▸ Task brief:
Copy out every line from the records that includes "ScalarE".

▸ Records shown:

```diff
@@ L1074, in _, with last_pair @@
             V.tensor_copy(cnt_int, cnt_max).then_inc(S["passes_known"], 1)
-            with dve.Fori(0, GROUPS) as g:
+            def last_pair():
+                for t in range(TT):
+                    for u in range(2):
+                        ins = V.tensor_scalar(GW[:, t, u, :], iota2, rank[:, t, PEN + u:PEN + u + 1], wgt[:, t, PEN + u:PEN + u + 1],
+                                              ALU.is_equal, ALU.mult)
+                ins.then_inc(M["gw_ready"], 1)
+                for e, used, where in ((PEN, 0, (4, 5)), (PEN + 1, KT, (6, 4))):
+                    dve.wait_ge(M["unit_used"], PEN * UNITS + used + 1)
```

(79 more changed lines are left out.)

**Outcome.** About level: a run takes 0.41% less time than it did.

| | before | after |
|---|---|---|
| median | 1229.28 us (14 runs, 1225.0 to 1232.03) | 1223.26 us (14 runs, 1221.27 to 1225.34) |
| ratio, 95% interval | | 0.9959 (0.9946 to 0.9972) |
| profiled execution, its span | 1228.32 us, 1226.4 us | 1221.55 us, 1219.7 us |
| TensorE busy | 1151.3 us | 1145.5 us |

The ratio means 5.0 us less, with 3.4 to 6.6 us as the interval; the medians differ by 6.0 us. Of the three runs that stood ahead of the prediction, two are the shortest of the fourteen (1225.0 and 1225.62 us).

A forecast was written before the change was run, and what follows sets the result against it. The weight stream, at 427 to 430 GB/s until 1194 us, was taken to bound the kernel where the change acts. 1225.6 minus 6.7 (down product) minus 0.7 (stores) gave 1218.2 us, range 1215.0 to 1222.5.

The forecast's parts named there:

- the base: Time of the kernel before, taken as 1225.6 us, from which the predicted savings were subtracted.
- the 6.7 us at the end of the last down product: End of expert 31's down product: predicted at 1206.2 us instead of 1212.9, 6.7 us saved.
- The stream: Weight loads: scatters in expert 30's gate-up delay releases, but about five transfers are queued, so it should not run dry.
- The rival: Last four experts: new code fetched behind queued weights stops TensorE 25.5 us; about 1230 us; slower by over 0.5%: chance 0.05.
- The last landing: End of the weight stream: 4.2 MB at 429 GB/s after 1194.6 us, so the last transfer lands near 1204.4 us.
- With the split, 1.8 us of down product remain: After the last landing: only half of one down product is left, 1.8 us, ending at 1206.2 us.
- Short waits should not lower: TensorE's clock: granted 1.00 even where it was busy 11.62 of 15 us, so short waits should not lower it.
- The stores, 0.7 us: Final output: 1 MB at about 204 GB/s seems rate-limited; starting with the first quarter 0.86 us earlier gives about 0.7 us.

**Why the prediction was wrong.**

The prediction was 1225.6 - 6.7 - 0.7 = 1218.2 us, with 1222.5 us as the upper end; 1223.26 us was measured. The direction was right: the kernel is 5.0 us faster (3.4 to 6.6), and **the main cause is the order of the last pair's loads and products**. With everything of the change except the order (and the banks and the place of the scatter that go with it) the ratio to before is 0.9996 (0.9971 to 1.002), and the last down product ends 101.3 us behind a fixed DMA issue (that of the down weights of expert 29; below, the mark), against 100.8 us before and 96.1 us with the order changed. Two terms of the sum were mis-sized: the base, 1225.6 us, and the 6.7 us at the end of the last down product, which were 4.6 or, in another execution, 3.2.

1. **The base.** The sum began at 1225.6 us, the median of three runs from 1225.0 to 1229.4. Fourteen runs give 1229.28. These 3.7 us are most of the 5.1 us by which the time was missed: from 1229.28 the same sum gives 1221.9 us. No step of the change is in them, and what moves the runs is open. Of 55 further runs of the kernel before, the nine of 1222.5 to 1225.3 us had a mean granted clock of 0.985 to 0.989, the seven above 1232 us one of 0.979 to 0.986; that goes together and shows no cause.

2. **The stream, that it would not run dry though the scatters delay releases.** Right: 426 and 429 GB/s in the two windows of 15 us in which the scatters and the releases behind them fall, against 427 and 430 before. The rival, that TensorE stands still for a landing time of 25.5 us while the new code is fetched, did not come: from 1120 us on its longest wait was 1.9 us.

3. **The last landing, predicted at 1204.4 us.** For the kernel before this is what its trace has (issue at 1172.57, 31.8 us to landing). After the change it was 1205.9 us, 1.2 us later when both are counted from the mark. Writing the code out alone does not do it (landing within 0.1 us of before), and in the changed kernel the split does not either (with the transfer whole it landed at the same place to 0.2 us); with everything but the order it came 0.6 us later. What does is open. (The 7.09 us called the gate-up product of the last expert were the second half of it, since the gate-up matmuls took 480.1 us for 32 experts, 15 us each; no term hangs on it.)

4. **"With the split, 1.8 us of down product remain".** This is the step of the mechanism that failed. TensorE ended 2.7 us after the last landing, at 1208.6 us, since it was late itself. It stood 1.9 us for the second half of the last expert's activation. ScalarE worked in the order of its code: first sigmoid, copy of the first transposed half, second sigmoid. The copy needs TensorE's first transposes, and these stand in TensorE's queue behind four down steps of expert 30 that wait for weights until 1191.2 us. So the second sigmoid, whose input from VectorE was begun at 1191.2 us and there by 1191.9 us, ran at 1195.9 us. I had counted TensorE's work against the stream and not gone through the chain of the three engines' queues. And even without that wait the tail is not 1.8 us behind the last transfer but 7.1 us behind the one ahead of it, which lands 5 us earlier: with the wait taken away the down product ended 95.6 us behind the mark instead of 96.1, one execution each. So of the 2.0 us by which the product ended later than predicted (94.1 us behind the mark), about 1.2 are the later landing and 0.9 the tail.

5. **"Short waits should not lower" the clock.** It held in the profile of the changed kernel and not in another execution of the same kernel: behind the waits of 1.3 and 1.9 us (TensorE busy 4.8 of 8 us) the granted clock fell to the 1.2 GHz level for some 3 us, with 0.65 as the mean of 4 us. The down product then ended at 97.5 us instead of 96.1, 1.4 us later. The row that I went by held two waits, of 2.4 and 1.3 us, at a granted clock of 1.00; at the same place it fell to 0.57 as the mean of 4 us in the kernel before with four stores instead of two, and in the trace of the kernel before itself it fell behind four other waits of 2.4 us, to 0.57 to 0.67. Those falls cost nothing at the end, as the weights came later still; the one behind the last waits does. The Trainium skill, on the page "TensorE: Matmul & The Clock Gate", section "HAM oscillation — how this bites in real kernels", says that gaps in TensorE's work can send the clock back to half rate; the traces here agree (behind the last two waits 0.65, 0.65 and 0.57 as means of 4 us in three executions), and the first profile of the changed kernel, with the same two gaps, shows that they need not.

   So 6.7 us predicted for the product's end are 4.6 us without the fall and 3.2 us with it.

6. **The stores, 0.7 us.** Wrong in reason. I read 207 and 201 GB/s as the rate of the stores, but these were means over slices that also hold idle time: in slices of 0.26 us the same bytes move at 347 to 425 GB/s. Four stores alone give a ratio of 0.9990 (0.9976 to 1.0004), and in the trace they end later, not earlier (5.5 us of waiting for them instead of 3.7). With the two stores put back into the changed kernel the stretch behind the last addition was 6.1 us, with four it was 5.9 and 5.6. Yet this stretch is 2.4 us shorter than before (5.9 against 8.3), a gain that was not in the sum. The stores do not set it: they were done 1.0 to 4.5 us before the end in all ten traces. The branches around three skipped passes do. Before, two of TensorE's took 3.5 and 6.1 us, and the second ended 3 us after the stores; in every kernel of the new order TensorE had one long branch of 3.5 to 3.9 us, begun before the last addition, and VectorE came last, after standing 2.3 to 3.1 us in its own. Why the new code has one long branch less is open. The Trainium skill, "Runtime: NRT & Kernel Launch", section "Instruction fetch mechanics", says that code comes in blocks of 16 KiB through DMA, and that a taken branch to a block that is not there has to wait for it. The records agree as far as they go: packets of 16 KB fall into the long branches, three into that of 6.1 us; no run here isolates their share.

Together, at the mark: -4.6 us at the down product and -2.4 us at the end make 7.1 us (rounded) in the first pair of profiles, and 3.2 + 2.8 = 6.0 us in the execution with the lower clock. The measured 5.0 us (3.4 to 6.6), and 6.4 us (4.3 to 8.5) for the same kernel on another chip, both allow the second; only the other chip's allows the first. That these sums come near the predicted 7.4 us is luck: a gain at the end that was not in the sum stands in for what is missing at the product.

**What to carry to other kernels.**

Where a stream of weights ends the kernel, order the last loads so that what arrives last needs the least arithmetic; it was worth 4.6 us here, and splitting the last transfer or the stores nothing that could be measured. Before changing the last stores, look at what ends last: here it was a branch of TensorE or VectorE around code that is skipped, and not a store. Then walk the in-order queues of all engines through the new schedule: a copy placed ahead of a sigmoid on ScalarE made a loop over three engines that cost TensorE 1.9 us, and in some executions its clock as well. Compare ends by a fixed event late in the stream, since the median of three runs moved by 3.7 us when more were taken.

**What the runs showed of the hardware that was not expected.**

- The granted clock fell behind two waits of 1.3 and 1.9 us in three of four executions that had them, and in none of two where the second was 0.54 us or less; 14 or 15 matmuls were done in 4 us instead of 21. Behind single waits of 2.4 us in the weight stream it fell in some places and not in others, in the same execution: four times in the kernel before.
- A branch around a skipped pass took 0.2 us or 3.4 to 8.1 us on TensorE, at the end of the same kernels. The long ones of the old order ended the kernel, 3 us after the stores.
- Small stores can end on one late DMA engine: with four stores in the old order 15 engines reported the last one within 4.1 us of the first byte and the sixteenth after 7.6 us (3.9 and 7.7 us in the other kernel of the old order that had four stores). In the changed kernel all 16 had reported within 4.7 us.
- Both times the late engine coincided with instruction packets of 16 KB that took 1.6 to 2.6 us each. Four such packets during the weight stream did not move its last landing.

▸ Written response:
4. **"With the split, 1.8 us of down product remain".** This is the step of the mechanism that failed. TensorE ended 2.7 us after the last landing, at 1208.6 us, since it was late itself. It stood 1.9 us for the second half of the last expert's activation. ScalarE worked in the order of its code: first sigmoid, copy of the first transposed half, second sigmoid. The copy needs TensorE's first transposes, and these stand in TensorE's queue behind four down steps of expert 30 that wait for weights until 1191.2 us. So the second sigmoid, whose input from VectorE was begun at 1191.2 us and there by 1191.9 us, ran at 1195.9 us. I had counted TensorE's work against the stream and not gone through the chain of the three engines' queues. And even without that wait the tail is not 1.8 us behind the last transfer but 7.1 us behind the one ahead of it, which lands 5 us earlier: with the wait taken away the down product ended 95.6 us behind the mark instead of 96.1, one execution each. So of the 2.0 us by which the product ended later than predicted (94.1 us behind the mark), about 1.2 are the later landing and 0.9 the tail.
Where a stream of weights ends the kernel, order the last loads so that what arrives last needs the least arithmetic; it was worth 4.6 us here, and splitting the last transfer or the stores nothing that could be measured. Before changing the last stores, look at what ends last: here it was a branch of TensorE or VectorE around code that is skipped, and not a store. Then walk the in-order queues of all engines through the new schedule: a copy placed ahead of a sigmoid on ScalarE made a loop over three engines that cost TensorE 1.9 us, and in some executions its clock as well. Compare ends by a fixed event late in the stream, since the median of three runs moved by 3.7 us when more were taken.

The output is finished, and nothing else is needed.